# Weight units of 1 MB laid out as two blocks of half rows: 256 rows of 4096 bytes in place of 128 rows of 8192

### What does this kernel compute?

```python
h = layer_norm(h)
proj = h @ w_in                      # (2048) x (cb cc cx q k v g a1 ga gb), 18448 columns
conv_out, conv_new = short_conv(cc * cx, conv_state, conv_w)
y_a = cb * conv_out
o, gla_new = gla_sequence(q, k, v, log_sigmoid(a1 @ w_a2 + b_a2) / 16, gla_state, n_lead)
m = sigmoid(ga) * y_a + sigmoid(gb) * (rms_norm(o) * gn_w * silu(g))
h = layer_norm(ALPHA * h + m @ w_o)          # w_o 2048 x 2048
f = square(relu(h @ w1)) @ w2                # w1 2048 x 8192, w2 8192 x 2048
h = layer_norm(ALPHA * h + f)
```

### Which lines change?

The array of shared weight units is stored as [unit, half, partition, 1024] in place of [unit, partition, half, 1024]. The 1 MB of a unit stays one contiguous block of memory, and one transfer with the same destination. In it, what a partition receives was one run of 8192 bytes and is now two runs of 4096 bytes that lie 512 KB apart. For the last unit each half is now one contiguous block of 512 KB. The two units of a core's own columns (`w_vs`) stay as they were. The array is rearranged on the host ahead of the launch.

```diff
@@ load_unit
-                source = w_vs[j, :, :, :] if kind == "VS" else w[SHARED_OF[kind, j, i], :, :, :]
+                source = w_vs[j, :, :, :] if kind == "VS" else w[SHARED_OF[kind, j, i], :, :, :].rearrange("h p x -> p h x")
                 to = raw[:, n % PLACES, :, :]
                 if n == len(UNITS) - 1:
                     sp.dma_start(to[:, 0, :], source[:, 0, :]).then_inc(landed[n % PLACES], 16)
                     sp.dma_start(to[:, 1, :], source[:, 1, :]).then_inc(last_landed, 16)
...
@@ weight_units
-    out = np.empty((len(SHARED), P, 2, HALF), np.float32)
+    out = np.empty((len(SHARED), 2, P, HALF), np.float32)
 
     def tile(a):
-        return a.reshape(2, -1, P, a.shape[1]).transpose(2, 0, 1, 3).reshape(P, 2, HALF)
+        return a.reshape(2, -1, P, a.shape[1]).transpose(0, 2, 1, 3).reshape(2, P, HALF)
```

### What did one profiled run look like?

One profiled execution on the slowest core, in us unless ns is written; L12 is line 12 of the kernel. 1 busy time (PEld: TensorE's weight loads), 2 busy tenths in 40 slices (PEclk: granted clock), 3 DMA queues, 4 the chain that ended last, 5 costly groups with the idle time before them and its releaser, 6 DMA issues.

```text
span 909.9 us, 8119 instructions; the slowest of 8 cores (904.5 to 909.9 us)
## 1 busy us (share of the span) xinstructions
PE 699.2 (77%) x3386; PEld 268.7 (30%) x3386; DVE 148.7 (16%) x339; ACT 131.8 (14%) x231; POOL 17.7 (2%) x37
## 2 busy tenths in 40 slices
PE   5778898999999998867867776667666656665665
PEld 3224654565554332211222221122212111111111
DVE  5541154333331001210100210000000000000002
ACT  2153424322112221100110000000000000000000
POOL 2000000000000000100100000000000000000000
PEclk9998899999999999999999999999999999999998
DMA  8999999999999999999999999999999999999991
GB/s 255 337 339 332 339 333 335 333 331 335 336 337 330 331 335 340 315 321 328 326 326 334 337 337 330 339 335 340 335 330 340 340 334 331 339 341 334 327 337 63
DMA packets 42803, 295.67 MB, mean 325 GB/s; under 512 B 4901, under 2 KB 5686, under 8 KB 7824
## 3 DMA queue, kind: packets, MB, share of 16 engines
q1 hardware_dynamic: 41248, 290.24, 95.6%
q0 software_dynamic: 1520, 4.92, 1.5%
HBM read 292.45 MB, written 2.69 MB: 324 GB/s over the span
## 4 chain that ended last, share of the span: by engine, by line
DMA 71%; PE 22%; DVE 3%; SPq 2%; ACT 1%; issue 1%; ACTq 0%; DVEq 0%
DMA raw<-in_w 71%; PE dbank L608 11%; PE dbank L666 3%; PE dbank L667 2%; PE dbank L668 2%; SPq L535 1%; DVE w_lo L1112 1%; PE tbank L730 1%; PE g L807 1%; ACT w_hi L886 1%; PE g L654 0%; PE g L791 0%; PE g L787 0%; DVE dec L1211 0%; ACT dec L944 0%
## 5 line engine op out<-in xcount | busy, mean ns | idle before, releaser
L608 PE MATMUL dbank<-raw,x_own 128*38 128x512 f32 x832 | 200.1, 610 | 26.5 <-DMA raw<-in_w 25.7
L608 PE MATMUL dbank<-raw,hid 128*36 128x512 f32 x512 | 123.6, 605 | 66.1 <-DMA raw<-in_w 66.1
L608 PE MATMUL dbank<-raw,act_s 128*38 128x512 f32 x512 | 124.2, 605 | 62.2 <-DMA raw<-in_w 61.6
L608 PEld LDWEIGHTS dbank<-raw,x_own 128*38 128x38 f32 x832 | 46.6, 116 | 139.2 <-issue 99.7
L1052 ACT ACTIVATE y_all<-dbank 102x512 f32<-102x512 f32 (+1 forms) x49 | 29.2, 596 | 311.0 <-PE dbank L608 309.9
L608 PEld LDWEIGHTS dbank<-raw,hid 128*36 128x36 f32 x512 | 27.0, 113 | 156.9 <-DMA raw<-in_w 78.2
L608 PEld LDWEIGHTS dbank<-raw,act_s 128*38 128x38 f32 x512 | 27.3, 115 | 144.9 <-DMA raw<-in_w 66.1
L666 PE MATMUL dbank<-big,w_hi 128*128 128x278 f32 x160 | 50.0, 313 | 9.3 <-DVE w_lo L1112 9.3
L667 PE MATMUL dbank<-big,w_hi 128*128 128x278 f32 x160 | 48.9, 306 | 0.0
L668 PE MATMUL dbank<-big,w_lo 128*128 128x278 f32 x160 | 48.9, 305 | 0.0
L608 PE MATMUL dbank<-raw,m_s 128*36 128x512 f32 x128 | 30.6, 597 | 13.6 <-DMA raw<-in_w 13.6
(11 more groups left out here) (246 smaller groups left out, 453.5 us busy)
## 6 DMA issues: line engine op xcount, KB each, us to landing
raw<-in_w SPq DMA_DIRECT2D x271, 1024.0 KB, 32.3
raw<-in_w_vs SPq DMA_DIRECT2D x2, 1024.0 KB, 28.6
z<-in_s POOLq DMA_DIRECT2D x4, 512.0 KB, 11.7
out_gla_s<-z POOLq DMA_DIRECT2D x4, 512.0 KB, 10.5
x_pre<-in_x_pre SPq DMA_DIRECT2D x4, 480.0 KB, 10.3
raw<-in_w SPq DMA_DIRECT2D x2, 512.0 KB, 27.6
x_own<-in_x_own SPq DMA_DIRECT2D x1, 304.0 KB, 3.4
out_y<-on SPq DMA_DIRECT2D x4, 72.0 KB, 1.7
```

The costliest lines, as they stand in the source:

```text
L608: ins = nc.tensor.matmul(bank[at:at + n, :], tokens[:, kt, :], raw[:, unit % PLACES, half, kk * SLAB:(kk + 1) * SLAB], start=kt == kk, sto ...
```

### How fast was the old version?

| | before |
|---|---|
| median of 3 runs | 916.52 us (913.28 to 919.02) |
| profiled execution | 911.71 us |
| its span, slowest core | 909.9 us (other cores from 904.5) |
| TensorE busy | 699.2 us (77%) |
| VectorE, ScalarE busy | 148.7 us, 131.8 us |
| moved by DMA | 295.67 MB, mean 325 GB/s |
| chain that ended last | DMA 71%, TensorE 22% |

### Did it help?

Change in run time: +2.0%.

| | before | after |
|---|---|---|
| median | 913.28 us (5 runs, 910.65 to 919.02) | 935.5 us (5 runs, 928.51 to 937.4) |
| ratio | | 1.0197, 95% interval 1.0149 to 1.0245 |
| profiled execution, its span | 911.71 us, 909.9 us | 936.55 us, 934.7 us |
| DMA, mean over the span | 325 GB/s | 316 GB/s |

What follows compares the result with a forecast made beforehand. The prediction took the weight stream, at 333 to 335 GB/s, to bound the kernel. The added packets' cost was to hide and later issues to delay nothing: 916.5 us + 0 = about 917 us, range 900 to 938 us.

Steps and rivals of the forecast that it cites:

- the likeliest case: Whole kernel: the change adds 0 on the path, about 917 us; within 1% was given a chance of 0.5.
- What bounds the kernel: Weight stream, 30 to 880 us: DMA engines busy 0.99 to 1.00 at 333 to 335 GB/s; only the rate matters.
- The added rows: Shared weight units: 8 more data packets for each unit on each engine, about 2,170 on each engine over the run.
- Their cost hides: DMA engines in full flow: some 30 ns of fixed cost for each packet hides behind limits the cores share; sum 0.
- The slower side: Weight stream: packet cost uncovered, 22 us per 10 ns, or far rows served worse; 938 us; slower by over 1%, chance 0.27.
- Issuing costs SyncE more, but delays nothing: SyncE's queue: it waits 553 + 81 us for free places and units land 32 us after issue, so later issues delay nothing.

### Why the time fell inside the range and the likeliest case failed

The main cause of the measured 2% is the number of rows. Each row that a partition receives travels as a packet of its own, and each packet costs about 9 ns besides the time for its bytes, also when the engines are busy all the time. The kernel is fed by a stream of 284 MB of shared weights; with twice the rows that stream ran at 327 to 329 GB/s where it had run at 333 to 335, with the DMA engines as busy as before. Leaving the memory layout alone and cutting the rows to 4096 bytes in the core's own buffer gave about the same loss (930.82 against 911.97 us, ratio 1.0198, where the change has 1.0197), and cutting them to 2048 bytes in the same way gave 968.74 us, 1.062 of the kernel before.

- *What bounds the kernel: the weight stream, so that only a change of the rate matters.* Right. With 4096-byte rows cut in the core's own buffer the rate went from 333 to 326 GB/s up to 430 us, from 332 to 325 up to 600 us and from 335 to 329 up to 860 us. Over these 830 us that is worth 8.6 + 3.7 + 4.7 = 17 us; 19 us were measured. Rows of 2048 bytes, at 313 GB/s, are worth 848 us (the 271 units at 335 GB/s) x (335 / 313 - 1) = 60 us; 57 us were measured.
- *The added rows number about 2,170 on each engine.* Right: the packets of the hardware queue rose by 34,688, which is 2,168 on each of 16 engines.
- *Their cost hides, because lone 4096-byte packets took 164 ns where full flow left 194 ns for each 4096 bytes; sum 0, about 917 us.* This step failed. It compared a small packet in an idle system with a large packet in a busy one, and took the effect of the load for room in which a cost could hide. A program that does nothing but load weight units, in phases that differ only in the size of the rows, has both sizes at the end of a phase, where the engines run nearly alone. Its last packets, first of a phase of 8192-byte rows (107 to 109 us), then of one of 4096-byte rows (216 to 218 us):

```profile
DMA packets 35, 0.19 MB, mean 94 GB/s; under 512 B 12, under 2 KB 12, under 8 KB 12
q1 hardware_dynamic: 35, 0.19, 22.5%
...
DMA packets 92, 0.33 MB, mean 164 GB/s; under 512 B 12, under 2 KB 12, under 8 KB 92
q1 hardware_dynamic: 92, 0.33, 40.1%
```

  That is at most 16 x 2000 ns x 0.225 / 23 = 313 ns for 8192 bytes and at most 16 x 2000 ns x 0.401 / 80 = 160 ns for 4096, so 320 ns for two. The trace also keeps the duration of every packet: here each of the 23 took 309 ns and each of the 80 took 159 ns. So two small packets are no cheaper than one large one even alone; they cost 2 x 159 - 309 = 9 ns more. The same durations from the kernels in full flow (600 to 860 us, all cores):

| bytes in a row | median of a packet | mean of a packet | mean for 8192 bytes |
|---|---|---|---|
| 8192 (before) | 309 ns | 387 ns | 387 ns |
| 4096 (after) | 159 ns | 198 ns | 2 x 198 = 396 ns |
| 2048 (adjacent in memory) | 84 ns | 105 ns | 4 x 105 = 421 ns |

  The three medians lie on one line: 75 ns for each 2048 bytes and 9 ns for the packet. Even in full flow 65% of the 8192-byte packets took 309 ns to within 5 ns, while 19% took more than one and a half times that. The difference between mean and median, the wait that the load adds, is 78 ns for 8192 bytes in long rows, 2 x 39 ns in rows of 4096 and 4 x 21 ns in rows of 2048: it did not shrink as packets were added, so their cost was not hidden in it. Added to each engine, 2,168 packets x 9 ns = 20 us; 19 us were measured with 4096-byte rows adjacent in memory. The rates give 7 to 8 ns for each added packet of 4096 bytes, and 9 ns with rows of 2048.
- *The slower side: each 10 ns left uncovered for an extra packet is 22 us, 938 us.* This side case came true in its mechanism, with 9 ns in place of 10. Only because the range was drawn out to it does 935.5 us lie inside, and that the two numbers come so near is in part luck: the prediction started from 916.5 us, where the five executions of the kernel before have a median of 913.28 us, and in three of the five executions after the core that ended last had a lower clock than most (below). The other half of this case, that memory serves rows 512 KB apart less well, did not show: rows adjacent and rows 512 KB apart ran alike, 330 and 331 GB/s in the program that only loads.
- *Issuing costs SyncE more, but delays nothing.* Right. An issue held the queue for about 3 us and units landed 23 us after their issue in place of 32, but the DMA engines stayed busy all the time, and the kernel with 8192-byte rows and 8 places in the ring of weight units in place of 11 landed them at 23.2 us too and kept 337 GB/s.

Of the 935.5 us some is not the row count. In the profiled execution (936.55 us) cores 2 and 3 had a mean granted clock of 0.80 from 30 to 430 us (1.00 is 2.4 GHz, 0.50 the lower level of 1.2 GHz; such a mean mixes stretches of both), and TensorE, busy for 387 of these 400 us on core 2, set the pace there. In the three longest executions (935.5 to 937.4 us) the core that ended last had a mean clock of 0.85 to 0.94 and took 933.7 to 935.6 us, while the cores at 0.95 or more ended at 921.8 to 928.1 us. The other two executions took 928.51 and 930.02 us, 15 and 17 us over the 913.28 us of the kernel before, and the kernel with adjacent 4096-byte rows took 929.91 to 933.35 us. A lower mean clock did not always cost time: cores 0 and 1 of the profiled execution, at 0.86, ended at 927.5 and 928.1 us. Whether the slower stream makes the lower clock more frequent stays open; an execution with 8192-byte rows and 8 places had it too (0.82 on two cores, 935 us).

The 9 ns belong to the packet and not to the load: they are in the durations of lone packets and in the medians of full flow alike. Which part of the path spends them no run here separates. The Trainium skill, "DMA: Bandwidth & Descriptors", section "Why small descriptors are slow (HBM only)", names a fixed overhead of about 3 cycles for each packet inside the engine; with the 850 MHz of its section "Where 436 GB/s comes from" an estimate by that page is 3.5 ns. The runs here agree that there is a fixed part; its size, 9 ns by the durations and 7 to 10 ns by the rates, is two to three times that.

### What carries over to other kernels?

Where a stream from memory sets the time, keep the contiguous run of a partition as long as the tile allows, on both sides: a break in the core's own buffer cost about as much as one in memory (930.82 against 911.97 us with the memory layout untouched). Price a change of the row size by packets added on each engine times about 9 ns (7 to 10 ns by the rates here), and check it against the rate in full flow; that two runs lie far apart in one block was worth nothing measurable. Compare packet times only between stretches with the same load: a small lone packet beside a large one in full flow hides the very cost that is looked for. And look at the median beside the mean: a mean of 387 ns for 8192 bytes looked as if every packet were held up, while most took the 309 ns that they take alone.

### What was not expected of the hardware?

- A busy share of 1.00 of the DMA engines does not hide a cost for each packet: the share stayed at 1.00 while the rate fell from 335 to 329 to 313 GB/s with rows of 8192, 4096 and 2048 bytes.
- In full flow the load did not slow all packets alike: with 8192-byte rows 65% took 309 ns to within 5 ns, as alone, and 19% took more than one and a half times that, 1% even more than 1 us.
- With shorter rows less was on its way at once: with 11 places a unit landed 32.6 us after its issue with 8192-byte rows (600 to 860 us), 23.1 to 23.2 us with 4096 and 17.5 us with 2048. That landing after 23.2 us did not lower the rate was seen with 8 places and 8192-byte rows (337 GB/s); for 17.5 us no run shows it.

-- Task --
Which lines of the records above hold the word "within"? Copy each of them.

-- The completed task --
- the likeliest case: Whole kernel: the change adds 0 on the path, about 917 us; within 1% was given a chance of 0.5.
  The three medians lie on one line: 75 ns for each 2048 bytes and 9 ns for the packet. Even in full flow 65% of the 8192-byte packets took 309 ns to within 5 ns, while 19% took more than one and a half times that. The difference between mean and median, the wait that the load adds, is 78 ns for 8192 bytes in long rows, 2 x 39 ns in rows of 4096 and 4 x 21 ns in rows of 2048: it did not shrink as packets were added, so their cost was not hidden in it. Added to each engine, 2,168 packets x 9 ns = 20 us; 19 us were measured with 4096-byte rows adjacent in memory. The rates give 7 to 8 ns for each added packet of 4096 bytes, and 9 ns with rows of 2048.
- In full flow the load did not slow all packets alike: with 8192-byte rows 65% took 309 ns to within 5 ns, as alone, and 19% took more than one and a half times that, 1% even more than 1 us.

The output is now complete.